— Task requirements —
Among the entries that follow, how many lines contain the word "lost"? Give the number alone.

[Recorded data]
________________

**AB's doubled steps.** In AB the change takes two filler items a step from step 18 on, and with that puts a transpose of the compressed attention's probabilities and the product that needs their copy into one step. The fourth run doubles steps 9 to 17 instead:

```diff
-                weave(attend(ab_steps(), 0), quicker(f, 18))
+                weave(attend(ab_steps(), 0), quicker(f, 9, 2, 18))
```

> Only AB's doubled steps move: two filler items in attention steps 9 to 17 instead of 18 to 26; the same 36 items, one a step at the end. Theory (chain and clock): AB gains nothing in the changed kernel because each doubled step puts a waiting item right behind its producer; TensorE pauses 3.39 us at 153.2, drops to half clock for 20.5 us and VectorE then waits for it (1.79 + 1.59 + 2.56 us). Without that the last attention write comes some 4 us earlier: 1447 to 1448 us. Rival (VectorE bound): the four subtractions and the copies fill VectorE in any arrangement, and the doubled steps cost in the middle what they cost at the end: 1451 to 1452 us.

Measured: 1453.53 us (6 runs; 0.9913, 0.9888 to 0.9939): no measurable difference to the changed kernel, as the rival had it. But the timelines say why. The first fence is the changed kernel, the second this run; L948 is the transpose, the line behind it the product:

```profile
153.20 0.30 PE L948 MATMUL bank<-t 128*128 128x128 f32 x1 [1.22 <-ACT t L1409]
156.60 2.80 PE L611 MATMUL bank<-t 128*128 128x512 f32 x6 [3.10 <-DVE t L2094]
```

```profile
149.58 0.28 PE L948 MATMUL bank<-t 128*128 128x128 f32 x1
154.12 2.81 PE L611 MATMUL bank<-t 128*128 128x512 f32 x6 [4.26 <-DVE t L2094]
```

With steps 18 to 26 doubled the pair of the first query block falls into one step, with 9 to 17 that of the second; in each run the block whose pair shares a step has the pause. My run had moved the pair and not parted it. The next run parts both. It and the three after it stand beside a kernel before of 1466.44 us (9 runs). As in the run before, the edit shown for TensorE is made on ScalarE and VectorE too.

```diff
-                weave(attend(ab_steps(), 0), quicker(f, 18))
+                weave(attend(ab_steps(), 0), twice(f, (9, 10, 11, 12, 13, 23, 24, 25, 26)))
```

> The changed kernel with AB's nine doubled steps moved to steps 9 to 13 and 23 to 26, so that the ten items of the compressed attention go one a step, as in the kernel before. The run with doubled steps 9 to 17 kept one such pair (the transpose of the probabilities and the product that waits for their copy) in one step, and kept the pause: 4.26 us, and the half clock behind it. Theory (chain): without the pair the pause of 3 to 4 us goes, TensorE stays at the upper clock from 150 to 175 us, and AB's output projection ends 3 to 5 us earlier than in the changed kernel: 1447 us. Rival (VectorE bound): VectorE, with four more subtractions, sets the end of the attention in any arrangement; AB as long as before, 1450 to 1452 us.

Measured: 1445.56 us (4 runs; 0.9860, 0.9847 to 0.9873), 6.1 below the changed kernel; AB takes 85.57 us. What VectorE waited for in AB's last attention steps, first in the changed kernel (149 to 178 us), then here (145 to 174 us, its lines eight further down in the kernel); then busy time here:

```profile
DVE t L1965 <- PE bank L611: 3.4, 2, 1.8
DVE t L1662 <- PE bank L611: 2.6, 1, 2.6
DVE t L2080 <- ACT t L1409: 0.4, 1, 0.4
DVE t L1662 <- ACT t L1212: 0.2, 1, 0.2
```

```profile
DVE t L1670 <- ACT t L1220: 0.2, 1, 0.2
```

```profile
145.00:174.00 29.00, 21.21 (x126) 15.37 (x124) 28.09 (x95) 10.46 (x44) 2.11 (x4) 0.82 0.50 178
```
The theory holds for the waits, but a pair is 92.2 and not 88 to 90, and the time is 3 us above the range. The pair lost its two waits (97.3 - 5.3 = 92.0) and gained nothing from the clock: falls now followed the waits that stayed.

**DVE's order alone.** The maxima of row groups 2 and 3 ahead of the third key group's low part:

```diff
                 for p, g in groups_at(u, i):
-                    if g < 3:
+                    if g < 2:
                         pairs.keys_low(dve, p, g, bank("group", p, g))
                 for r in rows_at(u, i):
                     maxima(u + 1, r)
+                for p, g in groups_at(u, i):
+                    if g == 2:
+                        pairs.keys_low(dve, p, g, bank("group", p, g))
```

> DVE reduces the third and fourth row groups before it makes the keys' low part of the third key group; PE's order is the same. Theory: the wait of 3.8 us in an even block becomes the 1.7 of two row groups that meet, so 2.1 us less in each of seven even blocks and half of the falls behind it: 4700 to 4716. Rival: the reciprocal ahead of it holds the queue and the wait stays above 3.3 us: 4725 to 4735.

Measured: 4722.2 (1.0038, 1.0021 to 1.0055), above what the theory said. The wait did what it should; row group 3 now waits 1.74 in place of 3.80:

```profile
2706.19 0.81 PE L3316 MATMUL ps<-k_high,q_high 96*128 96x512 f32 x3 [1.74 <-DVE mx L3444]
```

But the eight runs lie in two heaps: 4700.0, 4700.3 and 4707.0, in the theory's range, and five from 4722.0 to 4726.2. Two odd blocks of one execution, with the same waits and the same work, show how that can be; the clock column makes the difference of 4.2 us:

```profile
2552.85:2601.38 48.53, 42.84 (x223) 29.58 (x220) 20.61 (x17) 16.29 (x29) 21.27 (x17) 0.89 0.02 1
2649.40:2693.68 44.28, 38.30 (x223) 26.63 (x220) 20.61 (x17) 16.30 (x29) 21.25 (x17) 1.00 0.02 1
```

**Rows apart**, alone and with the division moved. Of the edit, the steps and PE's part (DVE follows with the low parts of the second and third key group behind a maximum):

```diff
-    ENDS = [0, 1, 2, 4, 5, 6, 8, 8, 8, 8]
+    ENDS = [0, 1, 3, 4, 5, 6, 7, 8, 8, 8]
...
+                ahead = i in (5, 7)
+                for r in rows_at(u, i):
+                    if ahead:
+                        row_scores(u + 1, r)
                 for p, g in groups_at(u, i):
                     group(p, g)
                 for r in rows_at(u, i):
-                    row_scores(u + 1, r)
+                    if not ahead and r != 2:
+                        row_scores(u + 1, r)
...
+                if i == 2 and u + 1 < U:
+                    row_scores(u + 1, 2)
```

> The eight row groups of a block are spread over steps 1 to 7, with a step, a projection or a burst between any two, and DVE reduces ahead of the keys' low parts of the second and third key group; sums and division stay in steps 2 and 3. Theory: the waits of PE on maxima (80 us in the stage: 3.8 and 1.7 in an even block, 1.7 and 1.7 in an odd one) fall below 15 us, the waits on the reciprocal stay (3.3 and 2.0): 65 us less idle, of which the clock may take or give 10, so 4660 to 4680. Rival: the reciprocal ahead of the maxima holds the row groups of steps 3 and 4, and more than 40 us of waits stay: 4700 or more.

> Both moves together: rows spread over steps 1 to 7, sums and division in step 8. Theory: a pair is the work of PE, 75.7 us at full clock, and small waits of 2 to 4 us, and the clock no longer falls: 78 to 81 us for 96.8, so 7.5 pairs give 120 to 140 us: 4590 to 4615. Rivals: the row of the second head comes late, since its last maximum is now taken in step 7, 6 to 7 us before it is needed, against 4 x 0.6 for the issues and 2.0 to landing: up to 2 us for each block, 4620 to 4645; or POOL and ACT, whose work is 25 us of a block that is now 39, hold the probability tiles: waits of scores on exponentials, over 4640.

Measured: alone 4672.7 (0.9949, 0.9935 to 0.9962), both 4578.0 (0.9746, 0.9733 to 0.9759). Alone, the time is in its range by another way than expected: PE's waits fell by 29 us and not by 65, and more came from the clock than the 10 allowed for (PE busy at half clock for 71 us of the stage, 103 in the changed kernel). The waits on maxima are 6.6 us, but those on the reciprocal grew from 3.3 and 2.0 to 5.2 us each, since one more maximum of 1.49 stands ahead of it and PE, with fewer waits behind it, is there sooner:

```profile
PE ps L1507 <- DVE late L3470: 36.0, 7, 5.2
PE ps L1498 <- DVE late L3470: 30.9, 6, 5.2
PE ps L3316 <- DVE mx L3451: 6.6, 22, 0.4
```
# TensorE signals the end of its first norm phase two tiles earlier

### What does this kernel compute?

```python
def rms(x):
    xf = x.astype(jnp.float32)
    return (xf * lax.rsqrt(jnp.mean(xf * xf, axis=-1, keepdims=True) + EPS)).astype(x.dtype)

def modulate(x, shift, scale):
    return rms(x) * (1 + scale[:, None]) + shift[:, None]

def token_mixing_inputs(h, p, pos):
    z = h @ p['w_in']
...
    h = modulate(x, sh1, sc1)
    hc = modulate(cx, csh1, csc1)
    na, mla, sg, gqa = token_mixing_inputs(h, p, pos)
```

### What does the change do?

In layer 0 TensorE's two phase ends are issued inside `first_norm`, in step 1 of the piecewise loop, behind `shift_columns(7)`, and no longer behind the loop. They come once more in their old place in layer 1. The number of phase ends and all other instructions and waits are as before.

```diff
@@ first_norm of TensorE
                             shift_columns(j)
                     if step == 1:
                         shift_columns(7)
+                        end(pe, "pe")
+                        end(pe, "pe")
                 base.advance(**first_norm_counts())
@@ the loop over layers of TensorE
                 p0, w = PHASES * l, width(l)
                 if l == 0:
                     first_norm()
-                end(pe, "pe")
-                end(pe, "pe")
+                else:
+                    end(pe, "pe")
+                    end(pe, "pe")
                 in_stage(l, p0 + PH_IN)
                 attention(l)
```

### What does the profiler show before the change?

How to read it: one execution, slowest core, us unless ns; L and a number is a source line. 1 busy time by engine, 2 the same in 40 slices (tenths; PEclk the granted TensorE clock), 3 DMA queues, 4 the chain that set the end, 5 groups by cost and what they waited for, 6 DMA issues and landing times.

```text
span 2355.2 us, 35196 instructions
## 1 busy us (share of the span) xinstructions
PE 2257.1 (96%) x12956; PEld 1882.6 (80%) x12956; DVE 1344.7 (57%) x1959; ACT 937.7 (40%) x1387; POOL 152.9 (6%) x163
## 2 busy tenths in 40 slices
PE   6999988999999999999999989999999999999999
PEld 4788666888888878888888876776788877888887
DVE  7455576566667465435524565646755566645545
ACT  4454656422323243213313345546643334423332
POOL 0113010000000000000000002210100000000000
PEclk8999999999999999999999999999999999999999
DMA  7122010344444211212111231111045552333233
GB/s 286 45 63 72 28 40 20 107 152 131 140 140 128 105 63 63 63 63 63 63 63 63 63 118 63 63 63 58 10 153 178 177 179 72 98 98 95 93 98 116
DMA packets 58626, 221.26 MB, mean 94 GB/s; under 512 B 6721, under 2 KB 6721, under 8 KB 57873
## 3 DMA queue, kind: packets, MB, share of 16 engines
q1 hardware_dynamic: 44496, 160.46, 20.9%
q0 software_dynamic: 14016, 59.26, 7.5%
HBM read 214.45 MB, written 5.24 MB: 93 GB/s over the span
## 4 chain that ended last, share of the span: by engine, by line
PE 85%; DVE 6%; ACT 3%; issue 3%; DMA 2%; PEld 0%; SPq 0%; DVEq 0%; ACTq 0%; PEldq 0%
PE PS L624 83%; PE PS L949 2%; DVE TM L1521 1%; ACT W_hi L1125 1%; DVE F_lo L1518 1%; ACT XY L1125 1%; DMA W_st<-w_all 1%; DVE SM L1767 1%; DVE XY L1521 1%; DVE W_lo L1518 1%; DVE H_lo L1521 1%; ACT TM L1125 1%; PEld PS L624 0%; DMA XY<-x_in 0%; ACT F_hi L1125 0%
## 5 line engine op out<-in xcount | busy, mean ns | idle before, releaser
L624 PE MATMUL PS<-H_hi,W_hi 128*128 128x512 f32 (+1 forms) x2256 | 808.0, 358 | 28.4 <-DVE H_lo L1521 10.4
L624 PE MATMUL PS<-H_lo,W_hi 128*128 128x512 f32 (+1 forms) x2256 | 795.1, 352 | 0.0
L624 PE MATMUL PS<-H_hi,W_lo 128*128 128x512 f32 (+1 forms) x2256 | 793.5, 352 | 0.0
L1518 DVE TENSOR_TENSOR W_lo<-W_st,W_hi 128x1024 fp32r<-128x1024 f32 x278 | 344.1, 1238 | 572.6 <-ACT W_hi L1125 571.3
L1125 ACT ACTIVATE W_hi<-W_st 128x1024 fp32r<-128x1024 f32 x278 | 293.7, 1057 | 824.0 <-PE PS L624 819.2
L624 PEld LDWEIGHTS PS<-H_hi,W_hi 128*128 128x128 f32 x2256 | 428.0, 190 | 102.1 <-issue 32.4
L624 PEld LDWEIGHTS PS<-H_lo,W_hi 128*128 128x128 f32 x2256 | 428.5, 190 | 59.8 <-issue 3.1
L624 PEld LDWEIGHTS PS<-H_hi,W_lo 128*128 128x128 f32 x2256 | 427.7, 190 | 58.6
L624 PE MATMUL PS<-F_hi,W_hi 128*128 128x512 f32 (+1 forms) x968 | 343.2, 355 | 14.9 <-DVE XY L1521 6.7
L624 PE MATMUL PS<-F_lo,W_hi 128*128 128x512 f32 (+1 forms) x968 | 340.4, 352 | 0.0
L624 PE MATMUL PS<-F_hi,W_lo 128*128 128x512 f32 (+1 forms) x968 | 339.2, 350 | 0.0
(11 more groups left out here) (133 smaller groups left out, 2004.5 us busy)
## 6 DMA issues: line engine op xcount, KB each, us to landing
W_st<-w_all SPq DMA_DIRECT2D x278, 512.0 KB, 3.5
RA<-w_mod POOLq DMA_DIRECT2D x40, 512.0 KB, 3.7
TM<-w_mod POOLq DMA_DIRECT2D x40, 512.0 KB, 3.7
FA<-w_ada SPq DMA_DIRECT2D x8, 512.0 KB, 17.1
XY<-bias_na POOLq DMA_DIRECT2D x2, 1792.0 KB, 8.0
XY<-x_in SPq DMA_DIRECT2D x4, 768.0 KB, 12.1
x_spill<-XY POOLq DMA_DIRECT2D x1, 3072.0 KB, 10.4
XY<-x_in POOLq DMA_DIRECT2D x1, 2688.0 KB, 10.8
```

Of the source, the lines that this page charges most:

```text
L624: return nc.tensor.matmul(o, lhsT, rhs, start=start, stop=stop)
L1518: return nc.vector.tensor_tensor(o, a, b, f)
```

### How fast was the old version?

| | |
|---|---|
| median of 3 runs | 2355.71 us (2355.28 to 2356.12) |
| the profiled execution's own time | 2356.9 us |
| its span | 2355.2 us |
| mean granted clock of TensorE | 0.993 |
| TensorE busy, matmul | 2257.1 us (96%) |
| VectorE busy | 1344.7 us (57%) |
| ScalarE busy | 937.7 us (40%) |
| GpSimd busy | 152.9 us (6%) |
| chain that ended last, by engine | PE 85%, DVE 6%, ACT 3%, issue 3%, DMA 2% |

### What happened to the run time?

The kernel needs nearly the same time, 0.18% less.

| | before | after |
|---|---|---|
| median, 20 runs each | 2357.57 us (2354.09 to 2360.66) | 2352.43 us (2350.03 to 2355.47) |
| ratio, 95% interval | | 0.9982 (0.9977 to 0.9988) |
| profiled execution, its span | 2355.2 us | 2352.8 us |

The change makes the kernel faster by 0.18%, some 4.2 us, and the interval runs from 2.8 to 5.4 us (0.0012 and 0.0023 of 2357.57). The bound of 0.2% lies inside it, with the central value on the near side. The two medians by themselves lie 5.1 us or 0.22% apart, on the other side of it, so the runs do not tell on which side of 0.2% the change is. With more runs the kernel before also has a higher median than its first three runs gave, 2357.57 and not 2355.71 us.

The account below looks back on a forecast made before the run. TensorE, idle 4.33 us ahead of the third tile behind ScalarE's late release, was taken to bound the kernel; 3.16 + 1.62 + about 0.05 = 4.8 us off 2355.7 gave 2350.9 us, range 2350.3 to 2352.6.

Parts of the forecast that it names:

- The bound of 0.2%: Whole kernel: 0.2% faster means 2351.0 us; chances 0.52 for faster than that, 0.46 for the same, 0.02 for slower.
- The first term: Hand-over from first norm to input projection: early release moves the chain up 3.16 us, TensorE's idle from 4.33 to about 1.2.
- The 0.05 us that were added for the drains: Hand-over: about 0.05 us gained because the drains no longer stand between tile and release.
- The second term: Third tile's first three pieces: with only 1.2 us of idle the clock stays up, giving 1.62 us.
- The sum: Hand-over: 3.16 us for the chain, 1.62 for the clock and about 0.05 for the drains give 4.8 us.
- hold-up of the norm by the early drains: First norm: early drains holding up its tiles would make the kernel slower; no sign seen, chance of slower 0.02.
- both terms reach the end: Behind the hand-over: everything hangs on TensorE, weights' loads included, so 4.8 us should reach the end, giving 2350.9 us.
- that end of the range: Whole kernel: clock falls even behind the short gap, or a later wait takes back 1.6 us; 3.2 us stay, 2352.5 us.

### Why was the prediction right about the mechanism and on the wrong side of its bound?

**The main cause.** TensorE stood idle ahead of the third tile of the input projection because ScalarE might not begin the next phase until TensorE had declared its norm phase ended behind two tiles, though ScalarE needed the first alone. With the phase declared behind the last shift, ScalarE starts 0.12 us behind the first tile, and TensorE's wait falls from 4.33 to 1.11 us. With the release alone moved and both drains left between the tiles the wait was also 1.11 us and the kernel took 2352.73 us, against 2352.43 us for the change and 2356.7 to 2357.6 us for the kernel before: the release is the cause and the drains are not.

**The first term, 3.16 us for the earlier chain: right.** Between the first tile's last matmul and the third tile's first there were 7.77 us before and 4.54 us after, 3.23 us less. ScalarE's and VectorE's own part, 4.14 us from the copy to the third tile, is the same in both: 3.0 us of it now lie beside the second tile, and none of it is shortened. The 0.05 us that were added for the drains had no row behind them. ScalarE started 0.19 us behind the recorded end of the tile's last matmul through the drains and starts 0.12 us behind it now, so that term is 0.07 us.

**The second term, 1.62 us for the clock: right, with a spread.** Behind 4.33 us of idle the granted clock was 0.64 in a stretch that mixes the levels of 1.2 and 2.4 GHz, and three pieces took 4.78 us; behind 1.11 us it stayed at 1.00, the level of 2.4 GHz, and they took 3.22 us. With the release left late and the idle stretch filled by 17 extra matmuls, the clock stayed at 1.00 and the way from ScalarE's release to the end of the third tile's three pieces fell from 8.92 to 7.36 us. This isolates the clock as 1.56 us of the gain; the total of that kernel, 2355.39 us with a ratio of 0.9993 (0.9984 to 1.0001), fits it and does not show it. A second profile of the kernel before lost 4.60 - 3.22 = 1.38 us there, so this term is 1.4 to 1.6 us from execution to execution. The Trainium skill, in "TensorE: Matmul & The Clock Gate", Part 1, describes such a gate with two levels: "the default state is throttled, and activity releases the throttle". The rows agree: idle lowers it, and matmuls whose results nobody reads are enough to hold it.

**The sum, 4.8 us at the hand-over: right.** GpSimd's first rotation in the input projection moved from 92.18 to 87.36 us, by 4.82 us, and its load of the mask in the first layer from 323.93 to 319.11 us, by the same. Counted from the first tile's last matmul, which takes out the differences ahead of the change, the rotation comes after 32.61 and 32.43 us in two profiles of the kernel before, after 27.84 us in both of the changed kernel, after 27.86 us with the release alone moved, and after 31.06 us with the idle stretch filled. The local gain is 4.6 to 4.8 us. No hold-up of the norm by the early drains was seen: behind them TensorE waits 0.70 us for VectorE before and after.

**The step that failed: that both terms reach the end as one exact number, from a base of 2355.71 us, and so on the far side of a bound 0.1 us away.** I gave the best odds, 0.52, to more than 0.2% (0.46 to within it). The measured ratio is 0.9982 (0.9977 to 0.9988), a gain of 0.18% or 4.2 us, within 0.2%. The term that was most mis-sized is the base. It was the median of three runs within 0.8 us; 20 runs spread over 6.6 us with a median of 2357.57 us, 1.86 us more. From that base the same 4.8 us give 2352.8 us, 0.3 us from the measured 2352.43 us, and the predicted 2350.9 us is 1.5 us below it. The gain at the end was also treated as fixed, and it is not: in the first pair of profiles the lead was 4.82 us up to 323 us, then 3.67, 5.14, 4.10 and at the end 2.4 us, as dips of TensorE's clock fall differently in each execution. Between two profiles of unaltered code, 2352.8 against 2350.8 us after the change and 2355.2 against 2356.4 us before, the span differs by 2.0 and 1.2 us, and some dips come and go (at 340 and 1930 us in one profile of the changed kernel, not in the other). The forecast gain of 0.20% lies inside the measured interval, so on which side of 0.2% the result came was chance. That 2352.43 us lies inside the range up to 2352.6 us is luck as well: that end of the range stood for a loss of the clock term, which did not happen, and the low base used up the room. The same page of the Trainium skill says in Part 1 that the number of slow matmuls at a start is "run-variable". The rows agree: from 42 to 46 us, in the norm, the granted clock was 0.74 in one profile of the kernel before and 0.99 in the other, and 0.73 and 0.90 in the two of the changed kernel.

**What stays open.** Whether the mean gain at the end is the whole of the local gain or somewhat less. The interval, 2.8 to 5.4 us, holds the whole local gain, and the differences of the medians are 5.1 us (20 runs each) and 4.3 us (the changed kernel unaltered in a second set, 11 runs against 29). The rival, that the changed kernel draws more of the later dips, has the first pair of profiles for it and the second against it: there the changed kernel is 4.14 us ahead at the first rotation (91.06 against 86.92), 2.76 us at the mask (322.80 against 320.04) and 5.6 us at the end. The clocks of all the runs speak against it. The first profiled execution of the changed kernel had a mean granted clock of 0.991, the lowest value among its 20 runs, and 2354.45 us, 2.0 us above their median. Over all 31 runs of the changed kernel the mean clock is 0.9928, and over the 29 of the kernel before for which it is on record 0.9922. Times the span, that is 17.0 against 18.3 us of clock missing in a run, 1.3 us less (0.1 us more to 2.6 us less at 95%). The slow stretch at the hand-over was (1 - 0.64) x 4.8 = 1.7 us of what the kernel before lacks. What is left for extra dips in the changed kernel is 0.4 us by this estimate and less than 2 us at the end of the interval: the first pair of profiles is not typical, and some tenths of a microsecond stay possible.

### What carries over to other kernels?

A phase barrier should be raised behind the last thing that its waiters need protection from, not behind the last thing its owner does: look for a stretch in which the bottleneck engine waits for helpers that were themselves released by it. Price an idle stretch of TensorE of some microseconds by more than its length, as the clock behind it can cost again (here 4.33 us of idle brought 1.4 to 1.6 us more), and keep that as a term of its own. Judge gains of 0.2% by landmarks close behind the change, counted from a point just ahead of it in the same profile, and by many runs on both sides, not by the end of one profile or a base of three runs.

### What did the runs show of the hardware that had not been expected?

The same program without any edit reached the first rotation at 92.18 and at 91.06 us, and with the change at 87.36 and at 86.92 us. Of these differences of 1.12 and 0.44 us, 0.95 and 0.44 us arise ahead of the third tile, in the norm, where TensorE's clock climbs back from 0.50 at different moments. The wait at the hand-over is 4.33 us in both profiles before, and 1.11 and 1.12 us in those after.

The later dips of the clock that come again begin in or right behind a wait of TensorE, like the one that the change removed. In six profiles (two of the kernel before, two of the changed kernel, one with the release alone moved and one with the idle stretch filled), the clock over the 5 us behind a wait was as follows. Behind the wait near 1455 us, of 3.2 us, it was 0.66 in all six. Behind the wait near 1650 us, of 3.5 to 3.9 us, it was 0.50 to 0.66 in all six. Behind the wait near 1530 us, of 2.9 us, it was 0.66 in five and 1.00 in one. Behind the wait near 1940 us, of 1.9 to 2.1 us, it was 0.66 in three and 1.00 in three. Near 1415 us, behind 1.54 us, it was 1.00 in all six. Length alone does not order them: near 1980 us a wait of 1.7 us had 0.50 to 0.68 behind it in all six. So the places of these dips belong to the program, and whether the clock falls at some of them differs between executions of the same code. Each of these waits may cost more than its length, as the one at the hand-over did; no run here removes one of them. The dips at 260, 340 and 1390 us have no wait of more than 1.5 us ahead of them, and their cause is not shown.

________________

— Completed exercise —
2